▶ [EXERCISE]:
Set down all the entries again, word for word.

TASK INPUTS below:

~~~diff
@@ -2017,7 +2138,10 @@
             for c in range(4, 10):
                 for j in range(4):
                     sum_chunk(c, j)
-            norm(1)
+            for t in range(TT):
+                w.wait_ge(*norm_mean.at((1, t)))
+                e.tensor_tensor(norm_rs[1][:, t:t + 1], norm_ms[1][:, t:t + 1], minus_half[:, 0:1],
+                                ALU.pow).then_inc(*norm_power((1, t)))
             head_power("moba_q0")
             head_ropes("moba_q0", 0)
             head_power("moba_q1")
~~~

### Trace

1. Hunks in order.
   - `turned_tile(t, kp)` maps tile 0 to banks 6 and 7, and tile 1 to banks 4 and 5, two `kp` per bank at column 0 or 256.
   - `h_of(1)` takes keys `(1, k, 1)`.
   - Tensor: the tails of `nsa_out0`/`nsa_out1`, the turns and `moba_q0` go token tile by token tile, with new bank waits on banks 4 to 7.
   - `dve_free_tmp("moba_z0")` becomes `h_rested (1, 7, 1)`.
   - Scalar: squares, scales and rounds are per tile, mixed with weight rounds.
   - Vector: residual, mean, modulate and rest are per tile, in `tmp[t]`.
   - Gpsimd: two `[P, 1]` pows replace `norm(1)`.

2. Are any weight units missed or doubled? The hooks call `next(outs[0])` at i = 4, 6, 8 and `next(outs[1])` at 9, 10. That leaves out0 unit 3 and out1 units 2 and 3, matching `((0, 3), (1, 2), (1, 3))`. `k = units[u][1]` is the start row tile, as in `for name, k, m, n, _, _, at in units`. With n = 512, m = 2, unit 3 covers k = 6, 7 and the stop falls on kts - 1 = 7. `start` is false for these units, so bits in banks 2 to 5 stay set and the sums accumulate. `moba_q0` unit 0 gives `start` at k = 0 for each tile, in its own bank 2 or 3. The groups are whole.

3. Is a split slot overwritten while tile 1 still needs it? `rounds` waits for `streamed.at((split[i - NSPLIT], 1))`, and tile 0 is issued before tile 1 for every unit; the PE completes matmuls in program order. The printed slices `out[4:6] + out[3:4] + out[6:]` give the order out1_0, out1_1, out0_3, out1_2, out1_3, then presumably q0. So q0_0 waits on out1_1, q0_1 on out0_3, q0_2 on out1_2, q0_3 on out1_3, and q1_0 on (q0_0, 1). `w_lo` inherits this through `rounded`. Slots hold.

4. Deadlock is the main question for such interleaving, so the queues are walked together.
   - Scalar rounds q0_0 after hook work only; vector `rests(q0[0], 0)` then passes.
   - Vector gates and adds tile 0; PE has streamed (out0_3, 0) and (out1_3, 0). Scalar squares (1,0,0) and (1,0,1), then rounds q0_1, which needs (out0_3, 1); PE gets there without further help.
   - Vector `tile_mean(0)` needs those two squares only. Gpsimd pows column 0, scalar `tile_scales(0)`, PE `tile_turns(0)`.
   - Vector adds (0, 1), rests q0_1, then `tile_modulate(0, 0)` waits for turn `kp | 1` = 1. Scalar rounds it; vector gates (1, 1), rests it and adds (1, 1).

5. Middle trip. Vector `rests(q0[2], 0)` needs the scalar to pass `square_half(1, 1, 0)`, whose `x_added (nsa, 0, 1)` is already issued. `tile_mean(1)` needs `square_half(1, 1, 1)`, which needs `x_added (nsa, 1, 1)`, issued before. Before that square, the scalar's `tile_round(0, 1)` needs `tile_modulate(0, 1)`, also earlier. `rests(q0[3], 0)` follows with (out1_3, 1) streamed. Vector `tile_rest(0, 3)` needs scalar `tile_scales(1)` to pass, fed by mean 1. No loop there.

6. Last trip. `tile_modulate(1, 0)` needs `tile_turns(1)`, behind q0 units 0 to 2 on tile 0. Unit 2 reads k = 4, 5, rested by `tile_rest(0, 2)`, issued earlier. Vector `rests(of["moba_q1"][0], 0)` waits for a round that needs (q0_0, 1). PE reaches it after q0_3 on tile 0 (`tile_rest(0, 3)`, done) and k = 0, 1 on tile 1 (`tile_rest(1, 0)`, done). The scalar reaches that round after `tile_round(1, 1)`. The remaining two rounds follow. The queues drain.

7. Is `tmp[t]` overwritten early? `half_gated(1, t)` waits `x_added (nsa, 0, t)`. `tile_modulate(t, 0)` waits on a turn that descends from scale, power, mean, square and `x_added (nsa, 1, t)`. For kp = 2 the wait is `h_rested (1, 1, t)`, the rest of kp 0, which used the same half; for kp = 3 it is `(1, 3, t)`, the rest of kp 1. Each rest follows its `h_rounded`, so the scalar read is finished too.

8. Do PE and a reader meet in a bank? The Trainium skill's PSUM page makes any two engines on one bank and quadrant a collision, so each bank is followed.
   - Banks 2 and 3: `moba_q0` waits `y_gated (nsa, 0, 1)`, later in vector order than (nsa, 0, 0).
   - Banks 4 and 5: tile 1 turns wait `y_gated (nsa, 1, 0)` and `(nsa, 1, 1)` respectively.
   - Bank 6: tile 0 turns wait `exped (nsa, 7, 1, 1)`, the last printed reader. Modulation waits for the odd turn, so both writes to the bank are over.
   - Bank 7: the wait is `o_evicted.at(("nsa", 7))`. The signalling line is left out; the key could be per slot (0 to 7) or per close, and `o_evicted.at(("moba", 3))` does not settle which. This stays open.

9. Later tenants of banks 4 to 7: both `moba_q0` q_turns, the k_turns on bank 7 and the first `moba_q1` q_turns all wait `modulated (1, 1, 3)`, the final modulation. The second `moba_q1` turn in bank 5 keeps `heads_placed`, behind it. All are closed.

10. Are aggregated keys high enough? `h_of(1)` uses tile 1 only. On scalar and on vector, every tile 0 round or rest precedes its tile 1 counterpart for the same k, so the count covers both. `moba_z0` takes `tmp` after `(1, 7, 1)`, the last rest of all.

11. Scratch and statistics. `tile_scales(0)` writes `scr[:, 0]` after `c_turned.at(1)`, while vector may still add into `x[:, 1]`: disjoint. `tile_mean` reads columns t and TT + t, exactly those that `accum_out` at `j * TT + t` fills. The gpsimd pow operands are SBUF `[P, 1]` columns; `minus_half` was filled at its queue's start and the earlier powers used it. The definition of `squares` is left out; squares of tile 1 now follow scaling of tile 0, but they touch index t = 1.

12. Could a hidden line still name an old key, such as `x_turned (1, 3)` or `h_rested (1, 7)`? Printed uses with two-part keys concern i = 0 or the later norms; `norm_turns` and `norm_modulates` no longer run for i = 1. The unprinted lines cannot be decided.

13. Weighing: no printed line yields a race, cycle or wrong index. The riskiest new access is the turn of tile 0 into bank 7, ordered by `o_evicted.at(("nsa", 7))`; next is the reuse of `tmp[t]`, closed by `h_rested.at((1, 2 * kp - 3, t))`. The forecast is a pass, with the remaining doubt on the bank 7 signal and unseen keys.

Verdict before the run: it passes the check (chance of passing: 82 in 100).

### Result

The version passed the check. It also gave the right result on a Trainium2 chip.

End of TASK INPUTS.

▶ [SOLUTION TO THE PROBLEM]:
~~~diff
@@ -2017,7 +2138,10 @@
             for c in range(4, 10):
                 for j in range(4):
                     sum_chunk(c, j)
-            norm(1)
+            for t in range(TT):
+                w.wait_ge(*norm_mean.at((1, t)))
+                e.tensor_tensor(norm_rs[1][:, t:t + 1], norm_ms[1][:, t:t + 1], minus_half[:, 0:1],
+                                ALU.pow).then_inc(*norm_power((1, t)))
             head_power("moba_q0")
             head_ropes("moba_q0", 0)
             head_power("moba_q1")
~~~

### Trace

1. Hunks in order.
   - `turned_tile(t, kp)` maps tile 0 to banks 6 and 7, and tile 1 to banks 4 and 5, two `kp` per bank at column 0 or 256.
   - `h_of(1)` takes keys `(1, k, 1)`.
   - Tensor: the tails of `nsa_out0`/`nsa_out1`, the turns and `moba_q0` go token tile by token tile, with new bank waits on banks 4 to 7.
   - `dve_free_tmp("moba_z0")` becomes `h_rested (1, 7, 1)`.
   - Scalar: squares, scales and rounds are per tile, mixed with weight rounds.
   - Vector: residual, mean, modulate and rest are per tile, in `tmp[t]`.
   - Gpsimd: two `[P, 1]` pows replace `norm(1)`.

2. Are any weight units missed or doubled? The hooks call `next(outs[0])` at i = 4, 6, 8 and `next(outs[1])` at 9, 10. That leaves out0 unit 3 and out1 units 2 and 3, matching `((0, 3), (1, 2), (1, 3))`. `k = units[u][1]` is the start row tile, as in `for name, k, m, n, _, _, at in units`. With n = 512, m = 2, unit 3 covers k = 6, 7 and the stop falls on kts - 1 = 7. `start` is false for these units, so bits in banks 2 to 5 stay set and the sums accumulate. `moba_q0` unit 0 gives `start` at k = 0 for each tile, in its own bank 2 or 3. The groups are whole.

3. Is a split slot overwritten while tile 1 still needs it? `rounds` waits for `streamed.at((split[i - NSPLIT], 1))`, and tile 0 is issued before tile 1 for every unit; the PE completes matmuls in program order. The printed slices `out[4:6] + out[3:4] + out[6:]` give the order out1_0, out1_1, out0_3, out1_2, out1_3, then presumably q0. So q0_0 waits on out1_1, q0_1 on out0_3, q0_2 on out1_2, q0_3 on out1_3, and q1_0 on (q0_0, 1). `w_lo` inherits this through `rounded`. Slots hold.

4. Deadlock is the main question for such interleaving, so the queues are walked together.
   - Scalar rounds q0_0 after hook work only; vector `rests(q0[0], 0)` then passes.
   - Vector gates and adds tile 0; PE has streamed (out0_3, 0) and (out1_3, 0). Scalar squares (1,0,0) and (1,0,1), then rounds q0_1, which needs (out0_3, 1); PE gets there without further help.
   - Vector `tile_mean(0)` needs those two squares only. Gpsimd pows column 0, scalar `tile_scales(0)`, PE `tile_turns(0)`.
   - Vector adds (0, 1), rests q0_1, then `tile_modulate(0, 0)` waits for turn `kp | 1` = 1. Scalar rounds it; vector gates (1, 1), rests it and adds (1, 1).

5. Middle trip. Vector `rests(q0[2], 0)` needs the scalar to pass `square_half(1, 1, 0)`, whose `x_added (nsa, 0, 1)` is already issued. `tile_mean(1)` needs `square_half(1, 1, 1)`, which needs `x_added (nsa, 1, 1)`, issued before. Before that square, the scalar's `tile_round(0, 1)` needs `tile_modulate(0, 1)`, also earlier. `rests(q0[3], 0)` follows with (out1_3, 1) streamed. Vector `tile_rest(0, 3)` needs scalar `tile_scales(1)` to pass, fed by mean 1. No loop there.

6. Last trip. `tile_modulate(1, 0)` needs `tile_turns(1)`, behind q0 units 0 to 2 on tile 0. Unit 2 reads k = 4, 5, rested by `tile_rest(0, 2)`, issued earlier. Vector `rests(of["moba_q1"][0], 0)` waits for a round that needs (q0_0, 1). PE reaches it after q0_3 on tile 0 (`tile_rest(0, 3)`, done) and k = 0, 1 on tile 1 (`tile_rest(1, 0)`, done). The scalar reaches that round after `tile_round(1, 1)`. The remaining two rounds follow. The queues drain.

7. Is `tmp[t]` overwritten early? `half_gated(1, t)` waits `x_added (nsa, 0, t)`. `tile_modulate(t, 0)` waits on a turn that descends from scale, power, mean, square and `x_added (nsa, 1, t)`. For kp = 2 the wait is `h_rested (1, 1, t)`, the rest of kp 0, which used the same half; for kp = 3 it is `(1, 3, t)`, the rest of kp 1. Each rest follows its `h_rounded`, so the scalar read is finished too.

8. Do PE and a reader meet in a bank? The Trainium skill's PSUM page makes any two engines on one bank and quadrant a collision, so each bank is followed.
   - Banks 2 and 3: `moba_q0` waits `y_gated (nsa, 0, 1)`, later in vector order than (nsa, 0, 0).
   - Banks 4 and 5: tile 1 turns wait `y_gated (nsa, 1, 0)` and `(nsa, 1, 1)` respectively.
   - Bank 6: tile 0 turns wait `exped (nsa, 7, 1, 1)`, the last printed reader. Modulation waits for the odd turn, so both writes to the bank are over.
   - Bank 7: the wait is `o_evicted.at(("nsa", 7))`. The signalling line is left out; the key could be per slot (0 to 7) or per close, and `o_evicted.at(("moba", 3))` does not settle which. This stays open.

9. Later tenants of banks 4 to 7: both `moba_q0` q_turns, the k_turns on bank 7 and the first `moba_q1` q_turns all wait `modulated (1, 1, 3)`, the final modulation. The second `moba_q1` turn in bank 5 keeps `heads_placed`, behind it. All are closed.

10. Are aggregated keys high enough? `h_of(1)` uses tile 1 only. On scalar and on vector, every tile 0 round or rest precedes its tile 1 counterpart for the same k, so the count covers both. `moba_z0` takes `tmp` after `(1, 7, 1)`, the last rest of all.

11. Scratch and statistics. `tile_scales(0)` writes `scr[:, 0]` after `c_turned.at(1)`, while vector may still add into `x[:, 1]`: disjoint. `tile_mean` reads columns t and TT + t, exactly those that `accum_out` at `j * TT + t` fills. The gpsimd pow operands are SBUF `[P, 1]` columns; `minus_half` was filled at its queue's start and the earlier powers used it. The definition of `squares` is left out; squares of tile 1 now follow scaling of tile 0, but they touch index t = 1.

12. Could a hidden line still name an old key, such as `x_turned (1, 3)` or `h_rested (1, 7)`? Printed uses with two-part keys concern i = 0 or the later norms; `norm_turns` and `norm_modulates` no longer run for i = 1. The unprinted lines cannot be decided.

13. Weighing: no printed line yields a race, cycle or wrong index. The riskiest new access is the turn of tile 0 into bank 7, ordered by `o_evicted.at(("nsa", 7))`; next is the reuse of `tmp[t]`, closed by `h_rested.at((1, 2 * kp - 3, t))`. The forecast is a pass, with the remaining doubt on the bank 7 signal and unseen keys.

Verdict before the run: it passes the check (chance of passing: 82 in 100).

### Result

The version passed the check. It also gave the right result on a Trainium2 chip.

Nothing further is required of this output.